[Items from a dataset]
********************

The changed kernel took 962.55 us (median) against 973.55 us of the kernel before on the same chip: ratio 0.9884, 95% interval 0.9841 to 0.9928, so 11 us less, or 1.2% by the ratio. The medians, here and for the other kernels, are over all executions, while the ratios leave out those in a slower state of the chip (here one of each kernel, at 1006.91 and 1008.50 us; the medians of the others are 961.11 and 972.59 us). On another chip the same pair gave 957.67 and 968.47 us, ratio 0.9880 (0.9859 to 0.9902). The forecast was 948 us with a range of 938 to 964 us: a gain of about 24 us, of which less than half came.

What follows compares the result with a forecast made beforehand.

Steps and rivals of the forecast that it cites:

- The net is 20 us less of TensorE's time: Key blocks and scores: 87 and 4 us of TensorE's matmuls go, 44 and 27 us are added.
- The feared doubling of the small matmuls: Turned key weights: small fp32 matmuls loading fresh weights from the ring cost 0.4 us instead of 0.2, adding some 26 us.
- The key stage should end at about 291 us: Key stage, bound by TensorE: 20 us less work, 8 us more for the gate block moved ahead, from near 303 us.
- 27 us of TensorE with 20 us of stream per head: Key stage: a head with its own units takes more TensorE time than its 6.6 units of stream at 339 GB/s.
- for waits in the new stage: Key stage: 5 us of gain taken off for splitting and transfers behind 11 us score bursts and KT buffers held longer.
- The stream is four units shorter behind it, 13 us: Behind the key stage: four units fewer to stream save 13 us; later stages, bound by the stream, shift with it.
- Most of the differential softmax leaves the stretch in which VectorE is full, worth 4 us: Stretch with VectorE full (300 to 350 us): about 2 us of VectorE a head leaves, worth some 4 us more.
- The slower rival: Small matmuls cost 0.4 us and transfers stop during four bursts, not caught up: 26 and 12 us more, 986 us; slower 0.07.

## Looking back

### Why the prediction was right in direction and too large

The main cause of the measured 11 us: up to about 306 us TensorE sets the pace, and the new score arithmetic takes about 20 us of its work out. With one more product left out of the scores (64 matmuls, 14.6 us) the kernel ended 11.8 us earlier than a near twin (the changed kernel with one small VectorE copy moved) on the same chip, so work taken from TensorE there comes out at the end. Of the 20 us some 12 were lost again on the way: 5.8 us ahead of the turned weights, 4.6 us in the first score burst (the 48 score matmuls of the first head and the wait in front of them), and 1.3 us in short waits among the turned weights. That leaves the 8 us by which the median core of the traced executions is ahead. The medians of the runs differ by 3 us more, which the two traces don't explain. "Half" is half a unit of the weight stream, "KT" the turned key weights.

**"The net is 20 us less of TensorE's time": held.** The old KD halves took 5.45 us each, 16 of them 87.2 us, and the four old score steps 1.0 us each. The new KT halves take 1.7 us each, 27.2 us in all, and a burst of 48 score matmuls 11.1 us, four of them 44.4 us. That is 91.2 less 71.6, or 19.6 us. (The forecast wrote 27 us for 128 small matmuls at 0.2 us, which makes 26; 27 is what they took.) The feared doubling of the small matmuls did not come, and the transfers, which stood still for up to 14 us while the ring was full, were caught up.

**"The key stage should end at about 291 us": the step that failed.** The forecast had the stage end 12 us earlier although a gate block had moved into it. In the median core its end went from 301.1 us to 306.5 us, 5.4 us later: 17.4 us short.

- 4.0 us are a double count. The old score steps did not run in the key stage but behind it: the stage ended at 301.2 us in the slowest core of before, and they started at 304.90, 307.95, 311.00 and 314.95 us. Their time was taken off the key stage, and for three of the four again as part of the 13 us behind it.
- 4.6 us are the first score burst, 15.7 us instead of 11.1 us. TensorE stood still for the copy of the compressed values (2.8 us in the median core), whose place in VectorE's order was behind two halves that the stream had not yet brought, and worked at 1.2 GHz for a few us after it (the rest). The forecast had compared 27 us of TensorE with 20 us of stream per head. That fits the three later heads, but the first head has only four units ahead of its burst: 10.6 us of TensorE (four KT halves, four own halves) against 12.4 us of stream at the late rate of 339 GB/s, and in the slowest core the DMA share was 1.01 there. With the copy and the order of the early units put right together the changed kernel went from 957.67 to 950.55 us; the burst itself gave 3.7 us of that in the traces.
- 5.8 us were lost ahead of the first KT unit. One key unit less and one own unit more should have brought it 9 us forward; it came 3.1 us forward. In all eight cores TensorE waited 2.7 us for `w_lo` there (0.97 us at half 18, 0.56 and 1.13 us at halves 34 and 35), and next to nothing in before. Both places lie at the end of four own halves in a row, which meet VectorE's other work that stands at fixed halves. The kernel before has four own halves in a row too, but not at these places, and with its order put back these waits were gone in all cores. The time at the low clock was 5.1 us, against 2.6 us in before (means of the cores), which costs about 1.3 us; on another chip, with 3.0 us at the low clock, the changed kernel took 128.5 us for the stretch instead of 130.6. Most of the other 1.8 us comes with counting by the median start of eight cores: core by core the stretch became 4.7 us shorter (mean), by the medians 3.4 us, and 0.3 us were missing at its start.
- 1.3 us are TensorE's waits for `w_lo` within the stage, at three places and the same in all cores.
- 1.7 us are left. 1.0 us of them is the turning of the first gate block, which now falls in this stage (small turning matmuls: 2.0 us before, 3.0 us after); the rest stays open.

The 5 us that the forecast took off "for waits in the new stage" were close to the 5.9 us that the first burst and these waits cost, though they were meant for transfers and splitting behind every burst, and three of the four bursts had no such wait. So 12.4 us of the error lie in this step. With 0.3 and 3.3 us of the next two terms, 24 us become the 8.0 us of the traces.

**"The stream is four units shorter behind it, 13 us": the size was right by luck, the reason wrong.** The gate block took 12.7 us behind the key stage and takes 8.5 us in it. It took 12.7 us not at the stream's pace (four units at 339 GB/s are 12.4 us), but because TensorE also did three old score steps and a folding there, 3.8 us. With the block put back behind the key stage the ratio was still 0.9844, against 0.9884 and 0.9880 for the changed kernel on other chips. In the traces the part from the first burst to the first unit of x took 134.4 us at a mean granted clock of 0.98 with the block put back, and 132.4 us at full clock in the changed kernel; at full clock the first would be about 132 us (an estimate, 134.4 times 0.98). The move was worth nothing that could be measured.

********************

Where the word "held" shows up in a line of the entries above, copy that line.

- for waits in the new stage: Key stage: 5 us of gain taken off for splitting and transfers behind 11 us score bursts and KT buffers held longer.
**"The net is 20 us less of TensorE's time": held.** The old KD halves took 5.45 us each, 16 of them 87.2 us, and the four old score steps 1.0 us each. The new KT halves take 1.7 us each, 27.2 us in all, and a burst of 48 score matmuls 11.1 us, four of them 44.4 us. That is 91.2 less 71.6, or 19.6 us. (The forecast wrote 27 us for 128 small matmuls at 0.2 us, which makes 26; 27 is what they took.) The feared doubling of the small matmuls did not come, and the transfers, which stood still for up to 14 us while the ring was full, were caught up.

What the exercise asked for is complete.